* [TASK GOAL]: Filtering the records below, copy only those lines that include the word "place".
(MATERIAL SHOWN Opens)
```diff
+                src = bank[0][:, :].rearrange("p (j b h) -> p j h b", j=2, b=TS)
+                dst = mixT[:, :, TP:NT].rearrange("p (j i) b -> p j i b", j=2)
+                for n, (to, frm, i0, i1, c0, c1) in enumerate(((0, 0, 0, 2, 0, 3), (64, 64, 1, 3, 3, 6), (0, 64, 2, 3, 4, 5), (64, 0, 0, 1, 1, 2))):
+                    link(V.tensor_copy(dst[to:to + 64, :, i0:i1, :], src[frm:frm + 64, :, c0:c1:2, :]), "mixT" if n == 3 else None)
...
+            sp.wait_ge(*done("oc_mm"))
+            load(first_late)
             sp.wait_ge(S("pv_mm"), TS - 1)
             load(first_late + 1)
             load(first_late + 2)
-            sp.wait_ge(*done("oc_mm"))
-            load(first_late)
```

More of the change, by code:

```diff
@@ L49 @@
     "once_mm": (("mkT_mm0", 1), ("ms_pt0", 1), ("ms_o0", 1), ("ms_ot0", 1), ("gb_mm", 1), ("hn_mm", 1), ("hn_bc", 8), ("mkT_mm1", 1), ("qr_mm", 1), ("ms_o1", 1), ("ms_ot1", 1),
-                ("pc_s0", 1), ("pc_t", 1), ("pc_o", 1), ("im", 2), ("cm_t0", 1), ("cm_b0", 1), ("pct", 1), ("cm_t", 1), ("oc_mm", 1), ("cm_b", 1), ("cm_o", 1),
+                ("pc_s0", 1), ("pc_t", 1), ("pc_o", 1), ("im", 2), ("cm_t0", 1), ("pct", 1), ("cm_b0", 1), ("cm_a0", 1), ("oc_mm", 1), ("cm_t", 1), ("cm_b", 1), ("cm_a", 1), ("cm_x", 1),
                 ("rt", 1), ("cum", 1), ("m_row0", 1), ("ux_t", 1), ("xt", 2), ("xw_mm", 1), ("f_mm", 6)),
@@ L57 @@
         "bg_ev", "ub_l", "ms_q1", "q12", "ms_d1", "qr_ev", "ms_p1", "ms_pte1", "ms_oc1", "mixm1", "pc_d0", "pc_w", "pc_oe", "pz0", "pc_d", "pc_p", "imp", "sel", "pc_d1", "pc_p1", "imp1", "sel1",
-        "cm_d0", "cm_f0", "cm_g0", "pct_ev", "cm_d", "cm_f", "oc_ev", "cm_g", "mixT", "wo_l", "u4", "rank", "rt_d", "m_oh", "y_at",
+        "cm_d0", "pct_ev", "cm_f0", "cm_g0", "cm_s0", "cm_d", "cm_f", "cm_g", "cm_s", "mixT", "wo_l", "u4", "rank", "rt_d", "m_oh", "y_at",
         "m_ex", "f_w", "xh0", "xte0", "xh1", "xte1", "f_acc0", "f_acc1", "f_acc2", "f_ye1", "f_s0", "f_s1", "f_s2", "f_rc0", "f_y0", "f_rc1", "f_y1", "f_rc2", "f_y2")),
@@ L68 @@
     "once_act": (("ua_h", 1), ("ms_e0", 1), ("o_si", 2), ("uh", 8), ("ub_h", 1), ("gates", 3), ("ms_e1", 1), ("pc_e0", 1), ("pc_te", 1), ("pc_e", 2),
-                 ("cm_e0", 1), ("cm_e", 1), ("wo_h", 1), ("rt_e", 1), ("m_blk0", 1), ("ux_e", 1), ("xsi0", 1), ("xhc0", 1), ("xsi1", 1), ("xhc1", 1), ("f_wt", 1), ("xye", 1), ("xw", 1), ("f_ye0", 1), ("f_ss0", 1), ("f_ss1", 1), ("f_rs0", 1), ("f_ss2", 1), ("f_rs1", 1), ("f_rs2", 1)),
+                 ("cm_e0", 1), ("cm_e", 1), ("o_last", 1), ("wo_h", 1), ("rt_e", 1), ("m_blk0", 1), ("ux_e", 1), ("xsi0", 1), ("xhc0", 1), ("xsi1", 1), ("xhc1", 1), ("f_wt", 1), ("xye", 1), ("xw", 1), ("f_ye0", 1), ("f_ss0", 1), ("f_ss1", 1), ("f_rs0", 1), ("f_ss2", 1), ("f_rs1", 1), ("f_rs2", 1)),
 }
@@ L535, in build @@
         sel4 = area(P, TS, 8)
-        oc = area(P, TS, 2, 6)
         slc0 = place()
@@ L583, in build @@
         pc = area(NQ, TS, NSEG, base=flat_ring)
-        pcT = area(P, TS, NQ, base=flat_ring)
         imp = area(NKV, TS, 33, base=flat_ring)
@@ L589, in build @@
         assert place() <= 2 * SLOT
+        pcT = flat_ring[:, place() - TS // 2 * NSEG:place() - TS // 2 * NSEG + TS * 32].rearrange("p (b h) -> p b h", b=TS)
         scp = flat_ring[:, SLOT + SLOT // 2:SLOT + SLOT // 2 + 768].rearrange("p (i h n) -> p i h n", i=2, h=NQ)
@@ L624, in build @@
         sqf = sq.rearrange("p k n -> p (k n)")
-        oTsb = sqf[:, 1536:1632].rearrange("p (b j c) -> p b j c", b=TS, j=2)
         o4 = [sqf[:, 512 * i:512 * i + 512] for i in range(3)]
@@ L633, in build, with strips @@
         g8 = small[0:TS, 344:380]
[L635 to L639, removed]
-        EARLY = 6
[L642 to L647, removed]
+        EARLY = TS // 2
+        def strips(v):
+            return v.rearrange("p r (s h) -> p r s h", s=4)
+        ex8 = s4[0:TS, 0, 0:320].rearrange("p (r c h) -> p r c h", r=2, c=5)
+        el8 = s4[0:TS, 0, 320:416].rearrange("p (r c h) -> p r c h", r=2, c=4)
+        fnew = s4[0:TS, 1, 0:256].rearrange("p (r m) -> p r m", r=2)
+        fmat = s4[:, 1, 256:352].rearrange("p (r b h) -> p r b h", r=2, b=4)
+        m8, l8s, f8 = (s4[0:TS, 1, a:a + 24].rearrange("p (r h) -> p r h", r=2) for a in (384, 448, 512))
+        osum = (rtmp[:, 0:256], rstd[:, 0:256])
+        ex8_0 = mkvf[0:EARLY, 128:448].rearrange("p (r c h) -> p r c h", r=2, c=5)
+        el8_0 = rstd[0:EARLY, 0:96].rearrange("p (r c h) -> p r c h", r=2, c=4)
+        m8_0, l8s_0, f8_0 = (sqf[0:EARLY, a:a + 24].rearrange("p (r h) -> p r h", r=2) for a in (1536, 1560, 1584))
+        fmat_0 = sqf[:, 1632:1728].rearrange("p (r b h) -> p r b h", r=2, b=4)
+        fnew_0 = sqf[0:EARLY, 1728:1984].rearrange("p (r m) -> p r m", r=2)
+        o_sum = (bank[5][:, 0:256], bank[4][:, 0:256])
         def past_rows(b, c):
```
(MATERIAL SHOWN Closes)
* [REPLY TO THE EXERCISE]:
         slc0 = place()
         assert place() <= 2 * SLOT
+        pcT = flat_ring[:, place() - TS // 2 * NSEG:place() - TS // 2 * NSEG + TS * 32].rearrange("p (b h) -> p b h", b=TS)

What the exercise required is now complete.